Among the lines below, restate word for word only those from the line with "so no cycle." through the line with "- The tail memset, now", with both end lines kept.

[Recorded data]
=== Section Start ===
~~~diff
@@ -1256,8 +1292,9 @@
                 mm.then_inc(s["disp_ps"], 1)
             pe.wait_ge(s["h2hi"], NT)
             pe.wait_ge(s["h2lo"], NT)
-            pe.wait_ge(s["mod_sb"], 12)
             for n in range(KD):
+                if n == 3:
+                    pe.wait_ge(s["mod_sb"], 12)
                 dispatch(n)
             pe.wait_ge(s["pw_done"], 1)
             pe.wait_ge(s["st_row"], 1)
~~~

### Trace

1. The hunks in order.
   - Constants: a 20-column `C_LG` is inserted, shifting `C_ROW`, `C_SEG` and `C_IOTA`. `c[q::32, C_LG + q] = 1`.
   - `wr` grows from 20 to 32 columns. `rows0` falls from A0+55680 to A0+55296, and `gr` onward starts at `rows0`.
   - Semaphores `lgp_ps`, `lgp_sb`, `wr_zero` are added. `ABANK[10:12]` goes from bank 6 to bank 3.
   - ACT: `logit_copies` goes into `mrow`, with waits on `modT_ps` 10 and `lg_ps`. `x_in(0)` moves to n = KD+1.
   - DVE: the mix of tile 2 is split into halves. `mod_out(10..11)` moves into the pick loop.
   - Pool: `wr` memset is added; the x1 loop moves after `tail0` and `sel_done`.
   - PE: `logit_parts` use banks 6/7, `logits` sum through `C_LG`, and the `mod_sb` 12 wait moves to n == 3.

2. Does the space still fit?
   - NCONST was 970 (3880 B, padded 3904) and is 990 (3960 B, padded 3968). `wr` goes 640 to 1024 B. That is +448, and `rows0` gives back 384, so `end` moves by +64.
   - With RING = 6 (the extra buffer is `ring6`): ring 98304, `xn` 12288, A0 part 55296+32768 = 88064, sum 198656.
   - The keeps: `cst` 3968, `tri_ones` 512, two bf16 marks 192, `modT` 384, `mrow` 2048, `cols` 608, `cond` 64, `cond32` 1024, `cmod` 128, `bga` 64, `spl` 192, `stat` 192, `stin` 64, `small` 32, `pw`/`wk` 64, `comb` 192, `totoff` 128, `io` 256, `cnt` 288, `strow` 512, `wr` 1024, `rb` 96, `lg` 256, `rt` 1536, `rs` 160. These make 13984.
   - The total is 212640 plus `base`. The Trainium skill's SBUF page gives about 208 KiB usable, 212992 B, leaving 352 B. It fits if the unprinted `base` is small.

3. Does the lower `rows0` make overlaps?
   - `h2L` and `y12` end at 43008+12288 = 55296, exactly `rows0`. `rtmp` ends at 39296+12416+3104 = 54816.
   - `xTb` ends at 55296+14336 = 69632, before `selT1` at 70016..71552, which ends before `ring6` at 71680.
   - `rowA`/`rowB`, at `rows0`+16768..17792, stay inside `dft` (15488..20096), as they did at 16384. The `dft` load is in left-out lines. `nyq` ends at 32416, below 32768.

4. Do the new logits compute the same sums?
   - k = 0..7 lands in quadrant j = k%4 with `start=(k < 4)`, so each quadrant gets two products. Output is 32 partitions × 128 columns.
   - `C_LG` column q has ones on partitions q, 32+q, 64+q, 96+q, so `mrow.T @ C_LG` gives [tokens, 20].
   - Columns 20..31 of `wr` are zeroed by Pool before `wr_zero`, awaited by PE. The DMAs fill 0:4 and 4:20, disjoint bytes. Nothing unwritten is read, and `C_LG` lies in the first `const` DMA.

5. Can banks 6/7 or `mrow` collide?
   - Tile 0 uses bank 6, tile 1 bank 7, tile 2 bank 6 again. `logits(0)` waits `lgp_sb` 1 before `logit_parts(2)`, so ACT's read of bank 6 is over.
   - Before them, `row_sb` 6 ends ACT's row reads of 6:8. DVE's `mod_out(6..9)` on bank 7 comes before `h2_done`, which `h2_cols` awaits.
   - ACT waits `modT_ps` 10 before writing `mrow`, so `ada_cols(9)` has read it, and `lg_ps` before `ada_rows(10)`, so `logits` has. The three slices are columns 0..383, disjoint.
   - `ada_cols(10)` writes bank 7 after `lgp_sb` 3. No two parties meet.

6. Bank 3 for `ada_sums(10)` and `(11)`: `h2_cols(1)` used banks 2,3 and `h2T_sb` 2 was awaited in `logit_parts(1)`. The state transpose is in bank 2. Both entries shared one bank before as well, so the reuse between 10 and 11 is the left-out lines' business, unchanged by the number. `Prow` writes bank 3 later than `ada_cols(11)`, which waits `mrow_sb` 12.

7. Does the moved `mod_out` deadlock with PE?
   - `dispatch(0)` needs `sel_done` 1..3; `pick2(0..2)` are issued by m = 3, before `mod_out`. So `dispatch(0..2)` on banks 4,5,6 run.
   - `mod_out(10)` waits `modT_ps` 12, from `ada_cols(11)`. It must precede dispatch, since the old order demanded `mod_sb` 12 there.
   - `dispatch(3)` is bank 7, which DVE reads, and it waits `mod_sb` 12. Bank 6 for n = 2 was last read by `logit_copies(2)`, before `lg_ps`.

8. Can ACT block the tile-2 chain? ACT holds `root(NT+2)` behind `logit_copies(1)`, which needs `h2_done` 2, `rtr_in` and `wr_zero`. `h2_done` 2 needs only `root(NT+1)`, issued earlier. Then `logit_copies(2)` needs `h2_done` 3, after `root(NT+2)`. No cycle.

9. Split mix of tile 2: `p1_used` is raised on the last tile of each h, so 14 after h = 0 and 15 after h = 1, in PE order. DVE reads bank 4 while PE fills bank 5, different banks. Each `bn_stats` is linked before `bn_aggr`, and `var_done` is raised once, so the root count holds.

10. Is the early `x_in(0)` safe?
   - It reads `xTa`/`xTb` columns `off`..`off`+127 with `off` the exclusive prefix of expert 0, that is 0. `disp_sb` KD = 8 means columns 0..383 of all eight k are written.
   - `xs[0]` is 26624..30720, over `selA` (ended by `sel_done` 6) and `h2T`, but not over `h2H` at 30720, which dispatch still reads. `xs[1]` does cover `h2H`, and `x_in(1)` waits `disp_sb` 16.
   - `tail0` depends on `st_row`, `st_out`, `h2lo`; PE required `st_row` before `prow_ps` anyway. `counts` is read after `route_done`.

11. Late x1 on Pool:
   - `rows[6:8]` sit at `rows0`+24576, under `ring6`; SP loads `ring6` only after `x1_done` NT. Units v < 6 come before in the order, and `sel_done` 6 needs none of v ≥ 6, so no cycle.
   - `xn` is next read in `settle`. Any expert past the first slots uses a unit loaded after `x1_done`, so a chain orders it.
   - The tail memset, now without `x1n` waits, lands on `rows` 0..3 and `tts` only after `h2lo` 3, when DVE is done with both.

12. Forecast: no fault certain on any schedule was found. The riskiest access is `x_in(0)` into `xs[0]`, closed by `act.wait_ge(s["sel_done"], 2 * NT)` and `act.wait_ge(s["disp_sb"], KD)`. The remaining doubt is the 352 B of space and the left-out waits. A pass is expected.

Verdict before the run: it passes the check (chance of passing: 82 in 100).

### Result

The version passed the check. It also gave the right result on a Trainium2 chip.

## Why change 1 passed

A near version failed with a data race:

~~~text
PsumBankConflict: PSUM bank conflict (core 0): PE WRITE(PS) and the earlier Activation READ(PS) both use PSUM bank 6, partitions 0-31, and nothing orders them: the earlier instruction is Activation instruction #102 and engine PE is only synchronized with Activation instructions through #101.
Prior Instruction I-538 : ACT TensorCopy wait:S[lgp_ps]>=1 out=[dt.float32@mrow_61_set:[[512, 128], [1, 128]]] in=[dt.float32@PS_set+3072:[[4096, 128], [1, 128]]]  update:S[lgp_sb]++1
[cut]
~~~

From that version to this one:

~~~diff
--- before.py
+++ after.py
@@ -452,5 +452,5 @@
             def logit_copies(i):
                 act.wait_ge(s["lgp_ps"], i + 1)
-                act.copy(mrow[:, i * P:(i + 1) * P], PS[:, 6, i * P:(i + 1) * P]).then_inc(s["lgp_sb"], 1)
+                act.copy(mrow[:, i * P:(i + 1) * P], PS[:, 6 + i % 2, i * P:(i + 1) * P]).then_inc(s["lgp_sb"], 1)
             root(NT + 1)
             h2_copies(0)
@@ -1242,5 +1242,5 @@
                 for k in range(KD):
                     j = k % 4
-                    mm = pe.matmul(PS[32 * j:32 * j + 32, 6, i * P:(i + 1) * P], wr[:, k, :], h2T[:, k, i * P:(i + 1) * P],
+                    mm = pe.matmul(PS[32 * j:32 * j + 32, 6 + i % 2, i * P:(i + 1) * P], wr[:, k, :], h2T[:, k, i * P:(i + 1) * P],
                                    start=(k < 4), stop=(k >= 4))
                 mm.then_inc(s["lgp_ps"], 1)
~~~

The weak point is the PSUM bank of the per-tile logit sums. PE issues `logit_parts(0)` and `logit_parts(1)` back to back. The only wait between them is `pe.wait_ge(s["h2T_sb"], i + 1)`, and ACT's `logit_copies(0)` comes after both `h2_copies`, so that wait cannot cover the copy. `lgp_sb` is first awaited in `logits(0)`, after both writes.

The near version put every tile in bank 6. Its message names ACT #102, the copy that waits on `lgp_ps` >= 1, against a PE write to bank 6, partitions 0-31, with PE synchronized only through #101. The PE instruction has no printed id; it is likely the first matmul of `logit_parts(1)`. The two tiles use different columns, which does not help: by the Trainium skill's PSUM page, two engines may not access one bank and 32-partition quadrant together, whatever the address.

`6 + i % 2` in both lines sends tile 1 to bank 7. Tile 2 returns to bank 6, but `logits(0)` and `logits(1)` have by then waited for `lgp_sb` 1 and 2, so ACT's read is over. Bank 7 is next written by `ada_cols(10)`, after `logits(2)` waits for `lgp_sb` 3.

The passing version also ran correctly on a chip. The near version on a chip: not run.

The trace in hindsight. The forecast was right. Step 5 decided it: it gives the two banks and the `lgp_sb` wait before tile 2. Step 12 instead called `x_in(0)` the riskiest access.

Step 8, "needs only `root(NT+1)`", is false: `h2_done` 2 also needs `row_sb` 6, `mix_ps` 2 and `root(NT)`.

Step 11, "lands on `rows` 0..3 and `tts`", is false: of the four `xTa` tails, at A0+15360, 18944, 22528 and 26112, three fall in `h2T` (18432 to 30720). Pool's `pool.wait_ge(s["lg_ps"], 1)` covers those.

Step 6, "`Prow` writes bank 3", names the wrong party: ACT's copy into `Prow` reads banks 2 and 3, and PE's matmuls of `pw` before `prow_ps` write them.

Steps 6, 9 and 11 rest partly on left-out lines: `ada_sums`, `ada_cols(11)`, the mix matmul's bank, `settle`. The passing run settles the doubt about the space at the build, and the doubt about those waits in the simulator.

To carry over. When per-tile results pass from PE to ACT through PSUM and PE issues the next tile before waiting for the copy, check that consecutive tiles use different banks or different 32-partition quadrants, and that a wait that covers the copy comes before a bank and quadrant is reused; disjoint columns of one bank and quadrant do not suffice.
=== Section End ===
● Answer for this exercise
   - `rows[6:8]` sit at `rows0`+24576, under `ring6`; SP loads `ring6` only after `x1_done` NT. Units v < 6 come before in the order, and `sel_done` 6 needs none of v ≥ 6, so no cycle.
   - `xn` is next read in `settle`. Any expert past the first slots uses a unit loaded after `x1_done`, so a chain orders it.
   - The tail memset, now without `x1n` waits, lands on `rows` 0..3 and `tts` only after `h2lo` 3, when DVE is done with both.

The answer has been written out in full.